[Excerpts from a dataset]
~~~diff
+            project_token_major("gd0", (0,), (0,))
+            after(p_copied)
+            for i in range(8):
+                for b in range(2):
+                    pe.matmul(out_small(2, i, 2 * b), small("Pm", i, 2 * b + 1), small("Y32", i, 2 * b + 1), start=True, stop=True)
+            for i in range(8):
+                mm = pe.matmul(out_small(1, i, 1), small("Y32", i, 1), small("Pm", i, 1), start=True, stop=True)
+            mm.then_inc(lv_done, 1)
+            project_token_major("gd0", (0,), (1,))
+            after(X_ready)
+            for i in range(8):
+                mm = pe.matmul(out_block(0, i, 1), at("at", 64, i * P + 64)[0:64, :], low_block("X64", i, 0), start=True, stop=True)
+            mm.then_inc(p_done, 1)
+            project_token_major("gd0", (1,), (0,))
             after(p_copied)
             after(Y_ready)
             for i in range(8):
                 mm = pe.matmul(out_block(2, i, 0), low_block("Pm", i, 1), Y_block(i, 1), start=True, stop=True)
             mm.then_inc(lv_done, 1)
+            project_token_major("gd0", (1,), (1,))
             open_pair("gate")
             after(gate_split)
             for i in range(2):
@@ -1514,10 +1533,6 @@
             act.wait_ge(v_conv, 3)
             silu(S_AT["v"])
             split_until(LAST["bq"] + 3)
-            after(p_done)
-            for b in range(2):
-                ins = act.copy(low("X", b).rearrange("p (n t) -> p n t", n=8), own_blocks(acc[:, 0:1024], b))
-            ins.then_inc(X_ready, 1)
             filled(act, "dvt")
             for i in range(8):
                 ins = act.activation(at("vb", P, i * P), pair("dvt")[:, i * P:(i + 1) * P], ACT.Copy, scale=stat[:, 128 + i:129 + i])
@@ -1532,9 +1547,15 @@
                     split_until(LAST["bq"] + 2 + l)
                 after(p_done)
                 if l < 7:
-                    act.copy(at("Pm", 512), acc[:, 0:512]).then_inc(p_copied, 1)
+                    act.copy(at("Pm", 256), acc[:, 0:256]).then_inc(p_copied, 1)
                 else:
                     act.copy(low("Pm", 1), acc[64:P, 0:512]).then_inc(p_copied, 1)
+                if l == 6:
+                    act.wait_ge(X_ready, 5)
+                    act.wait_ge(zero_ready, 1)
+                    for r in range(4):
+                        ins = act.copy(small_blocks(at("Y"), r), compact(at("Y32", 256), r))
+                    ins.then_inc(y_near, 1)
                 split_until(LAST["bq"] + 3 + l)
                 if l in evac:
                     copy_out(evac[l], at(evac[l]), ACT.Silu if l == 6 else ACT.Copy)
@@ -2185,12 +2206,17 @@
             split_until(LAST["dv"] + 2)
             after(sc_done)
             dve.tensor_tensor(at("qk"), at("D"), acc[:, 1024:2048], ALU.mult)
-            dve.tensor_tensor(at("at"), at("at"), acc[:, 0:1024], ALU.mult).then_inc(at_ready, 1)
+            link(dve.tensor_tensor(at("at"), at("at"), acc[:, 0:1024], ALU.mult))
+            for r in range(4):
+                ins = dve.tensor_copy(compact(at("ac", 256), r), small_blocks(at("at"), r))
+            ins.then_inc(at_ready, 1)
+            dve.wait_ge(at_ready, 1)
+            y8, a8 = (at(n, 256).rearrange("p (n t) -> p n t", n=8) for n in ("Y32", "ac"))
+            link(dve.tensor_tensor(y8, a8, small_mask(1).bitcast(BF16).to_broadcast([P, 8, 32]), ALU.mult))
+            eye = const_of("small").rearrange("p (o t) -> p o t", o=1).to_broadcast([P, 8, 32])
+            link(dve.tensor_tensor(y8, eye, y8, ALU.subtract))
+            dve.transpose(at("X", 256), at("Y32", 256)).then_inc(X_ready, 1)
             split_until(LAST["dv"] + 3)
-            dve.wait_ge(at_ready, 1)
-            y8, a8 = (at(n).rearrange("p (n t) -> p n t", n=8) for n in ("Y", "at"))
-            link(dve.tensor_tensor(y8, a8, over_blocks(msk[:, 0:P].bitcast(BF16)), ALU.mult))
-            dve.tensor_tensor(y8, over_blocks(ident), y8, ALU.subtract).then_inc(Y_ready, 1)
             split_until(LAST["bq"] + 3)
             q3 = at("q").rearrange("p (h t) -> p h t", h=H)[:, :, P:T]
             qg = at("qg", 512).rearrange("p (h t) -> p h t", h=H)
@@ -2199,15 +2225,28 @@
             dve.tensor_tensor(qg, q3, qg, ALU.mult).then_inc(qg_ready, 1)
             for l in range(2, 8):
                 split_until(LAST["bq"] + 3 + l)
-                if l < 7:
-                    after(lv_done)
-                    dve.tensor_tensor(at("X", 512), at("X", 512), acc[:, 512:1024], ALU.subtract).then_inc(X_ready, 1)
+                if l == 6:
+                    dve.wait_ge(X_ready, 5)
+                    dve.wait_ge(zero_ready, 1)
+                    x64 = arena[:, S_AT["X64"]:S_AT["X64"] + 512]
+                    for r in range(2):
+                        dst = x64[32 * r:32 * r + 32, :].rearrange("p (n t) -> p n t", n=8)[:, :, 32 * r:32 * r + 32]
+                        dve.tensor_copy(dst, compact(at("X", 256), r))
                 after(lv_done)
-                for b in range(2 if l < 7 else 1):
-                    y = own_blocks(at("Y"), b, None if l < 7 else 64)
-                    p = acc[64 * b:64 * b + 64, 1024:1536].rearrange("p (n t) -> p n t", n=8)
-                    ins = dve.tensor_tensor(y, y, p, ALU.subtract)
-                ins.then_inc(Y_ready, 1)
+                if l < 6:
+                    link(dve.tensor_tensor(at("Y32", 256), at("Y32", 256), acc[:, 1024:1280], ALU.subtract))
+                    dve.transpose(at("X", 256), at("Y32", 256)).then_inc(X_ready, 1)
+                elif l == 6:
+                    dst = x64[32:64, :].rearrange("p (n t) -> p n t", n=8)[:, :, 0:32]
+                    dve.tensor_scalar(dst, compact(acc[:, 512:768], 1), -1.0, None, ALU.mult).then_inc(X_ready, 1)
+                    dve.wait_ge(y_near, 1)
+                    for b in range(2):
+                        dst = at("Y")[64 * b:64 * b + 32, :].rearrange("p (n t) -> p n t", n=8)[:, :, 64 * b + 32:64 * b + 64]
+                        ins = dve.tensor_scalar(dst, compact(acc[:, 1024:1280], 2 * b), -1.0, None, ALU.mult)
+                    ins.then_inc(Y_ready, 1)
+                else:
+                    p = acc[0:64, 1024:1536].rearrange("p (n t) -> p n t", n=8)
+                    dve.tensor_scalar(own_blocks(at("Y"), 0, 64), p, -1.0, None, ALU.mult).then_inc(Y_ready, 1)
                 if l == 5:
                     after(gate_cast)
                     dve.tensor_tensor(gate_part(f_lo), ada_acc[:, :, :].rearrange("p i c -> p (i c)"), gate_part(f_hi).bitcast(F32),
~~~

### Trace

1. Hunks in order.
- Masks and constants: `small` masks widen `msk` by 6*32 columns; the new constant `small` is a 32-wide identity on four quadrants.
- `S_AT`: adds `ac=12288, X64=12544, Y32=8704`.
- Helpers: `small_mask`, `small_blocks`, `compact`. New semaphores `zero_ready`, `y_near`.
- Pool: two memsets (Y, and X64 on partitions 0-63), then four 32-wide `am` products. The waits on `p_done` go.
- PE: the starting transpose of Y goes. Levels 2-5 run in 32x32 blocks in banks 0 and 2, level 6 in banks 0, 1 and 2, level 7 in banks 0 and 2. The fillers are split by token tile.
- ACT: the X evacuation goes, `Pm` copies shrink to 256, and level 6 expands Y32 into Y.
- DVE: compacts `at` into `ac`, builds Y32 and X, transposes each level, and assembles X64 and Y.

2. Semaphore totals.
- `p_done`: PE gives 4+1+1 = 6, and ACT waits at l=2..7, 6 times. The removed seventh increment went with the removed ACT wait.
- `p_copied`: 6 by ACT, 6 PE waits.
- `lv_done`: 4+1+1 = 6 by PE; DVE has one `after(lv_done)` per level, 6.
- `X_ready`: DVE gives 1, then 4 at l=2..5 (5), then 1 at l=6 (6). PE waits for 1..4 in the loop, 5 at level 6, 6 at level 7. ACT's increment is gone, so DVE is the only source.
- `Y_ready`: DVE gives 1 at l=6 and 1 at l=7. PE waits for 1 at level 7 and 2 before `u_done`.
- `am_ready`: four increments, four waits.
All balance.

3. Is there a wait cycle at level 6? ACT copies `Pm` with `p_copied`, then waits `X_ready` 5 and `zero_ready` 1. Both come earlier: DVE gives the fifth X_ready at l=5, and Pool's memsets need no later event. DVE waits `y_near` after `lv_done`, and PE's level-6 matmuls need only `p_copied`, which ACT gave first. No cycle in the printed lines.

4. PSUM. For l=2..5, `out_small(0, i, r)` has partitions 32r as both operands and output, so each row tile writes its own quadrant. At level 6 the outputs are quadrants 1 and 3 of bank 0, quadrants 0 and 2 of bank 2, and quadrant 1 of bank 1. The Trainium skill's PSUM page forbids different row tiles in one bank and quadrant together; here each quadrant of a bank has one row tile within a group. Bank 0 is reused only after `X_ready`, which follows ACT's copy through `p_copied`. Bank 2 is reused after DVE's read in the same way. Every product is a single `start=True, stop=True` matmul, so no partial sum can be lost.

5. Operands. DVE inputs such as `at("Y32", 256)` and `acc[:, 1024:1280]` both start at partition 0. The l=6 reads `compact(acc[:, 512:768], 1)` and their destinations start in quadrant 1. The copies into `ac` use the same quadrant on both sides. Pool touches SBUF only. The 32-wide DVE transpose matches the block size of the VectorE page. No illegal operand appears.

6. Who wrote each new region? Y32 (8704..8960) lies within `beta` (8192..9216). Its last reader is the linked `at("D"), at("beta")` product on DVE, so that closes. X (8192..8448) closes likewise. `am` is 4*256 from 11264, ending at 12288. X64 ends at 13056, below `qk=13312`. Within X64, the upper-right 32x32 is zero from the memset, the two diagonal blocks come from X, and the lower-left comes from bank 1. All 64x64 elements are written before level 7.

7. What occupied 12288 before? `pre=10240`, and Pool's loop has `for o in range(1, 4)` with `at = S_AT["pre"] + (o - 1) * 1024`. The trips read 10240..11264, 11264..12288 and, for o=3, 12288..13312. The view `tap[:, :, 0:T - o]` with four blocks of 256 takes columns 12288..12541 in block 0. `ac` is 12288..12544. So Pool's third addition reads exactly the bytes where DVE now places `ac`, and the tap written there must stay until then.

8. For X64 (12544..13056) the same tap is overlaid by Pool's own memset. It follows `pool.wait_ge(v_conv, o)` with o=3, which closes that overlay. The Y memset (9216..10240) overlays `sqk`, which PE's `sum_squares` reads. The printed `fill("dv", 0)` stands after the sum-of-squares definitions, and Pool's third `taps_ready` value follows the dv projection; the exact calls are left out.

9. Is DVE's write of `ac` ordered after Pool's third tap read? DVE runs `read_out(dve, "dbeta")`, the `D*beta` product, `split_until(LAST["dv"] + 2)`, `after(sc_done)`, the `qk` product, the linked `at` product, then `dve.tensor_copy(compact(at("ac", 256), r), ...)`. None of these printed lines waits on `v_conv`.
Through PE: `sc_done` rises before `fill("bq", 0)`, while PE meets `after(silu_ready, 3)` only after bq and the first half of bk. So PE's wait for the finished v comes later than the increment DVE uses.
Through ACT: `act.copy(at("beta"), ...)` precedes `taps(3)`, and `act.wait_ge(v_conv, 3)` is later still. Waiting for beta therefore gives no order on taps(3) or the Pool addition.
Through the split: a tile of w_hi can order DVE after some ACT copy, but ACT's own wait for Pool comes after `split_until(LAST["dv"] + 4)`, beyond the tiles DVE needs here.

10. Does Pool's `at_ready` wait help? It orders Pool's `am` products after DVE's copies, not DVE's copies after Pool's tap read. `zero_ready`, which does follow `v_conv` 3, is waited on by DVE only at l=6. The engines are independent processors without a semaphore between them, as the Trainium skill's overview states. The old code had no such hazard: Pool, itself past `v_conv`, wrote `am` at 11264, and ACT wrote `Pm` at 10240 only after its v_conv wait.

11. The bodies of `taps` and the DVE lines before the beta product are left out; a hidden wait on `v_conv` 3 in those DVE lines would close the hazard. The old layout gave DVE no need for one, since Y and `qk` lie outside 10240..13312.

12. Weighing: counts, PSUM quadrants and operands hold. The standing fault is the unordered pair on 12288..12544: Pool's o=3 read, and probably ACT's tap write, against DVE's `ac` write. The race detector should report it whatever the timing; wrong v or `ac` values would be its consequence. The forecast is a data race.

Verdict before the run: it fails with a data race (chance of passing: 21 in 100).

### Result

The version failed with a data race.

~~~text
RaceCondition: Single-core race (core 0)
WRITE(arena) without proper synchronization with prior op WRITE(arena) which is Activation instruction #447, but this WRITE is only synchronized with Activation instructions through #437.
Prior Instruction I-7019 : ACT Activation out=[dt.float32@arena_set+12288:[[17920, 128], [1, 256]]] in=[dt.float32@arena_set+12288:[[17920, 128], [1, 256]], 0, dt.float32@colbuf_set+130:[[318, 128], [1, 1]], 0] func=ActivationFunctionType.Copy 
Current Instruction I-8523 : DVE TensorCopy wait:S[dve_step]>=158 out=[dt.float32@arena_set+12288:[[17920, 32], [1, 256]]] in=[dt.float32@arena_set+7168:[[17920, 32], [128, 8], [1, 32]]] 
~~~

### [Task goal]
Extract from the records above the lines from the one containing "- PE: the starting" to the one containing "per level, 6.", both lines included, exactly as they appear and with nothing else.

### [Result of this task]
- PE: the starting transpose of Y goes. Levels 2-5 run in 32x32 blocks in banks 0 and 2, level 6 in banks 0, 1 and 2, level 7 in banks 0 and 2. The fillers are split by token tile.
- ACT: the X evacuation goes, `Pm` copies shrink to 256, and level 6 expands Y32 into Y.
- DVE: compacts `at` into `ac`, builds Y32 and X, transposes each level, and assembles X64 and Y.

2. Semaphore totals.
- `p_done`: PE gives 4+1+1 = 6, and ACT waits at l=2..7, 6 times. The removed seventh increment went with the removed ACT wait.
- `p_copied`: 6 by ACT, 6 PE waits.
- `lv_done`: 4+1+1 = 6 by PE; DVE has one `after(lv_done)` per level, 6.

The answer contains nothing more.